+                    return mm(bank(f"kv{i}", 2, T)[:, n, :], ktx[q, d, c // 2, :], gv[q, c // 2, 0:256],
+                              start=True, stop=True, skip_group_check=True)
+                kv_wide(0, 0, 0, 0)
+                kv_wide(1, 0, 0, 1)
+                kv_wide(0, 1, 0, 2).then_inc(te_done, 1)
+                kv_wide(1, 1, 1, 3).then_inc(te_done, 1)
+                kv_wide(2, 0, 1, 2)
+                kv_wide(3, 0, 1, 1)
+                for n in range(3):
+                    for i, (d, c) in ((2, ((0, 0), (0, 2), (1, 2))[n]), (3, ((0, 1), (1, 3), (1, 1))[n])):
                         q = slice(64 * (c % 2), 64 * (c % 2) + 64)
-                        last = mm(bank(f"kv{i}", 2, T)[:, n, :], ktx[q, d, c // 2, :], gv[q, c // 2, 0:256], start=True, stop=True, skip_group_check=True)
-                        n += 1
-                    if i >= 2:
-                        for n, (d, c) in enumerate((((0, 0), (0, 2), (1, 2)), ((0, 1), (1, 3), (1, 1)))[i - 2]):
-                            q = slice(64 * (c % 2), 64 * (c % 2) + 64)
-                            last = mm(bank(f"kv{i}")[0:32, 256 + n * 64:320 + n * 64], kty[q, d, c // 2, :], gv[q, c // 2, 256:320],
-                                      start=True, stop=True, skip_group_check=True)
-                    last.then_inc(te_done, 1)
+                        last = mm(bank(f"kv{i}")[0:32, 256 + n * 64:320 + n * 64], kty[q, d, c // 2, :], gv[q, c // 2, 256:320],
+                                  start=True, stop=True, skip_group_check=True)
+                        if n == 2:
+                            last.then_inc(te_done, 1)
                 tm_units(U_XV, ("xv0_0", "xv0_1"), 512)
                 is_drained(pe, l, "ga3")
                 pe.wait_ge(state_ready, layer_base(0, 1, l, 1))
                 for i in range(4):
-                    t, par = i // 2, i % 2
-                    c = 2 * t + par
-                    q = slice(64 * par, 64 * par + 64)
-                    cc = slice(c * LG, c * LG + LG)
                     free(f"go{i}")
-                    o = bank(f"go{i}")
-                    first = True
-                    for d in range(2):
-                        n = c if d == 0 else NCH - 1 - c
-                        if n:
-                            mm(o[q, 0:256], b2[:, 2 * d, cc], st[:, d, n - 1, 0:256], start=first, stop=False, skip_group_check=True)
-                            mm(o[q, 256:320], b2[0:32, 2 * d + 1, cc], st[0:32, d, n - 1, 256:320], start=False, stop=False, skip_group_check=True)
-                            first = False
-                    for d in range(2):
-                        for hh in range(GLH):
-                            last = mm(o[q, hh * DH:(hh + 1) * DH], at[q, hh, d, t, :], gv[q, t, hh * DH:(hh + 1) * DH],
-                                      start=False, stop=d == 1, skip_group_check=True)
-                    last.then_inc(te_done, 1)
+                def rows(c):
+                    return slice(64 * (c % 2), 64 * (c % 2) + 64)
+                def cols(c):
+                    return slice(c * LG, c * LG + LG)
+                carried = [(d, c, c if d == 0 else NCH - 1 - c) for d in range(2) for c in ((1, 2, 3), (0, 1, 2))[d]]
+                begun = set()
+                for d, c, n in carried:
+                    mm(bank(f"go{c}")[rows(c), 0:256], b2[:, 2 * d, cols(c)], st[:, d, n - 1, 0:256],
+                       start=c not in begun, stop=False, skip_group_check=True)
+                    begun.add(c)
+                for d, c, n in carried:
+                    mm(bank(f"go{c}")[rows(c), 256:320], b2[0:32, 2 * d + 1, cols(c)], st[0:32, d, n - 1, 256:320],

* [What you should do]: Every entry above must be copied exactly.

* [Response for this exercise]:
+                    return mm(bank(f"kv{i}", 2, T)[:, n, :], ktx[q, d, c // 2, :], gv[q, c // 2, 0:256],
+                              start=True, stop=True, skip_group_check=True)
+                kv_wide(0, 0, 0, 0)
+                kv_wide(1, 0, 0, 1)
+                kv_wide(0, 1, 0, 2).then_inc(te_done, 1)
+                kv_wide(1, 1, 1, 3).then_inc(te_done, 1)
+                kv_wide(2, 0, 1, 2)
+                kv_wide(3, 0, 1, 1)
+                for n in range(3):
+                    for i, (d, c) in ((2, ((0, 0), (0, 2), (1, 2))[n]), (3, ((0, 1), (1, 3), (1, 1))[n])):
                         q = slice(64 * (c % 2), 64 * (c % 2) + 64)
-                        last = mm(bank(f"kv{i}", 2, T)[:, n, :], ktx[q, d, c // 2, :], gv[q, c // 2, 0:256], start=True, stop=True, skip_group_check=True)
-                        n += 1
-                    if i >= 2:
-                        for n, (d, c) in enumerate((((0, 0), (0, 2), (1, 2)), ((0, 1), (1, 3), (1, 1)))[i - 2]):
-                            q = slice(64 * (c % 2), 64 * (c % 2) + 64)
-                            last = mm(bank(f"kv{i}")[0:32, 256 + n * 64:320 + n * 64], kty[q, d, c // 2, :], gv[q, c // 2, 256:320],
-                                      start=True, stop=True, skip_group_check=True)
-                    last.then_inc(te_done, 1)
+                        last = mm(bank(f"kv{i}")[0:32, 256 + n * 64:320 + n * 64], kty[q, d, c // 2, :], gv[q, c // 2, 256:320],
+                                  start=True, stop=True, skip_group_check=True)
+                        if n == 2:
+                            last.then_inc(te_done, 1)
                 tm_units(U_XV, ("xv0_0", "xv0_1"), 512)
                 is_drained(pe, l, "ga3")
                 pe.wait_ge(state_ready, layer_base(0, 1, l, 1))
                 for i in range(4):
-                    t, par = i // 2, i % 2
-                    c = 2 * t + par
-                    q = slice(64 * par, 64 * par + 64)
-                    cc = slice(c * LG, c * LG + LG)
                     free(f"go{i}")
-                    o = bank(f"go{i}")
-                    first = True
-                    for d in range(2):
-                        n = c if d == 0 else NCH - 1 - c
-                        if n:
-                            mm(o[q, 0:256], b2[:, 2 * d, cc], st[:, d, n - 1, 0:256], start=first, stop=False, skip_group_check=True)
-                            mm(o[q, 256:320], b2[0:32, 2 * d + 1, cc], st[0:32, d, n - 1, 256:320], start=False, stop=False, skip_group_check=True)
-                            first = False
-                    for d in range(2):
-                        for hh in range(GLH):
-                            last = mm(o[q, hh * DH:(hh + 1) * DH], at[q, hh, d, t, :], gv[q, t, hh * DH:(hh + 1) * DH],
-                                      start=False, stop=d == 1, skip_group_check=True)
-                    last.then_inc(te_done, 1)
+                def rows(c):
+                    return slice(64 * (c % 2), 64 * (c % 2) + 64)
+                def cols(c):
+                    return slice(c * LG, c * LG + LG)
+                carried = [(d, c, c if d == 0 else NCH - 1 - c) for d in range(2) for c in ((1, 2, 3), (0, 1, 2))[d]]
+                begun = set()
+                for d, c, n in carried:
+                    mm(bank(f"go{c}")[rows(c), 0:256], b2[:, 2 * d, cols(c)], st[:, d, n - 1, 0:256],
+                       start=c not in begun, stop=False, skip_group_check=True)
+                    begun.add(c)
+                for d, c, n in carried:
+                    mm(bank(f"go{c}")[rows(c), 256:320], b2[0:32, 2 * d + 1, cols(c)], st[0:32, d, n - 1, 256:320],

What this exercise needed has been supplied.